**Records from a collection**
========

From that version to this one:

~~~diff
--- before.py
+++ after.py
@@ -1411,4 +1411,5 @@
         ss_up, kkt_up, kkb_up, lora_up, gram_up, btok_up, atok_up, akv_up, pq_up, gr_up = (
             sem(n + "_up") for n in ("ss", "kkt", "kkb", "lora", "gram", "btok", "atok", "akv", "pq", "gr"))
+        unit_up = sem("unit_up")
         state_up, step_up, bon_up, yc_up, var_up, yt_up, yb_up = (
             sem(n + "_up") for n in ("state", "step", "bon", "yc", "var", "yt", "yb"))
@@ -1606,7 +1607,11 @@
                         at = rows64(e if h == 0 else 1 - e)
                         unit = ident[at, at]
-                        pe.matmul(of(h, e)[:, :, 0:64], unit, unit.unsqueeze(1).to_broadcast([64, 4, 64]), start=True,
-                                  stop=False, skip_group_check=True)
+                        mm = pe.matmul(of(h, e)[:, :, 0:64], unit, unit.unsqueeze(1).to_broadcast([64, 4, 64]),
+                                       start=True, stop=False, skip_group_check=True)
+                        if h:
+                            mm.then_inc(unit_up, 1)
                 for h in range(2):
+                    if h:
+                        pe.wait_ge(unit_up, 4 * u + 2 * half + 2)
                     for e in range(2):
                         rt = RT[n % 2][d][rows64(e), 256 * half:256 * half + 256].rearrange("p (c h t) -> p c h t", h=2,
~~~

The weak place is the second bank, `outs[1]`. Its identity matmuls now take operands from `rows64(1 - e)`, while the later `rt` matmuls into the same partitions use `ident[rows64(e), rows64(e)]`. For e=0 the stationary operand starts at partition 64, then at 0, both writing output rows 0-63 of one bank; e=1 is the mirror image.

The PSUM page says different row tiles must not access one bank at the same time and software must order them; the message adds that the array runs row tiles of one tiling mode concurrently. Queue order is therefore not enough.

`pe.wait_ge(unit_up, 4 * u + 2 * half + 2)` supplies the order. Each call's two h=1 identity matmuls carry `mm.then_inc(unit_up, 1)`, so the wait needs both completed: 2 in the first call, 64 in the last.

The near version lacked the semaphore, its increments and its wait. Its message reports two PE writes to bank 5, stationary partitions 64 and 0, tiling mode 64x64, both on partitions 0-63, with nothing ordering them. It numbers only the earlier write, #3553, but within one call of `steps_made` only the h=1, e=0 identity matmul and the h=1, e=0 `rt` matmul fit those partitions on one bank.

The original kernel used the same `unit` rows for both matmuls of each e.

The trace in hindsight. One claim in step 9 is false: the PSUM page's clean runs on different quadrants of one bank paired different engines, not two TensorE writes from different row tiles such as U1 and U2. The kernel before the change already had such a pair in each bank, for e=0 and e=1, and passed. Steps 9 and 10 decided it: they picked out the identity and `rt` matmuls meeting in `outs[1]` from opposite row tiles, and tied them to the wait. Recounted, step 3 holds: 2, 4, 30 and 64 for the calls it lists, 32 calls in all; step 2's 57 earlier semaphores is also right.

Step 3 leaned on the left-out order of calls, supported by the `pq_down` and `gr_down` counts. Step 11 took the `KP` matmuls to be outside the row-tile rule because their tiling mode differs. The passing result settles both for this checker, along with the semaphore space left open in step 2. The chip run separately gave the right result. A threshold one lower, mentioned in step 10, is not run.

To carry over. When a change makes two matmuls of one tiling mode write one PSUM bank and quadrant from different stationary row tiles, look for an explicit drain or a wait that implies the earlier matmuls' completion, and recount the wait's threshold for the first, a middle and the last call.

========

**Task statement**
For this exercise, output exactly the lines above from the line with "unit = ident[at, at]" to the line with "The near version", counting both, and leave out the rest.

**Exercise solution**
                         unit = ident[at, at]
-                        pe.matmul(of(h, e)[:, :, 0:64], unit, unit.unsqueeze(1).to_broadcast([64, 4, 64]), start=True,
-                                  stop=False, skip_group_check=True)
+                        mm = pe.matmul(of(h, e)[:, :, 0:64], unit, unit.unsqueeze(1).to_broadcast([64, 4, 64]),
+                                       start=True, stop=False, skip_group_check=True)
+                        if h:
+                            mm.then_inc(unit_up, 1)
                 for h in range(2):
+                    if h:
+                        pe.wait_ge(unit_up, 4 * u + 2 * half + 2)
                     for e in range(2):
                         rt = RT[n % 2][d][rows64(e), 256 * half:256 * half + 256].rearrange("p (c h t) -> p c h t", h=2,
~~~

The weak place is the second bank, `outs[1]`. Its identity matmuls now take operands from `rows64(1 - e)`, while the later `rt` matmuls into the same partitions use `ident[rows64(e), rows64(e)]`. For e=0 the stationary operand starts at partition 64, then at 0, both writing output rows 0-63 of one bank; e=1 is the mirror image.

The PSUM page says different row tiles must not access one bank at the same time and software must order them; the message adds that the array runs row tiles of one tiling mode concurrently. Queue order is therefore not enough.

`pe.wait_ge(unit_up, 4 * u + 2 * half + 2)` supplies the order. Each call's two h=1 identity matmuls carry `mm.then_inc(unit_up, 1)`, so the wait needs both completed: 2 in the first call, 64 in the last.

The near version lacked the semaphore, its increments and its wait. Its message reports two PE writes to bank 5, stationary partitions 64 and 0, tiling mode 64x64, both on partitions 0-63, with nothing ordering them. It numbers only the earlier write, #3553, but within one call of `steps_made` only the h=1, e=0 identity matmul and the h=1, e=0 `rt` matmul fit those partitions on one bank.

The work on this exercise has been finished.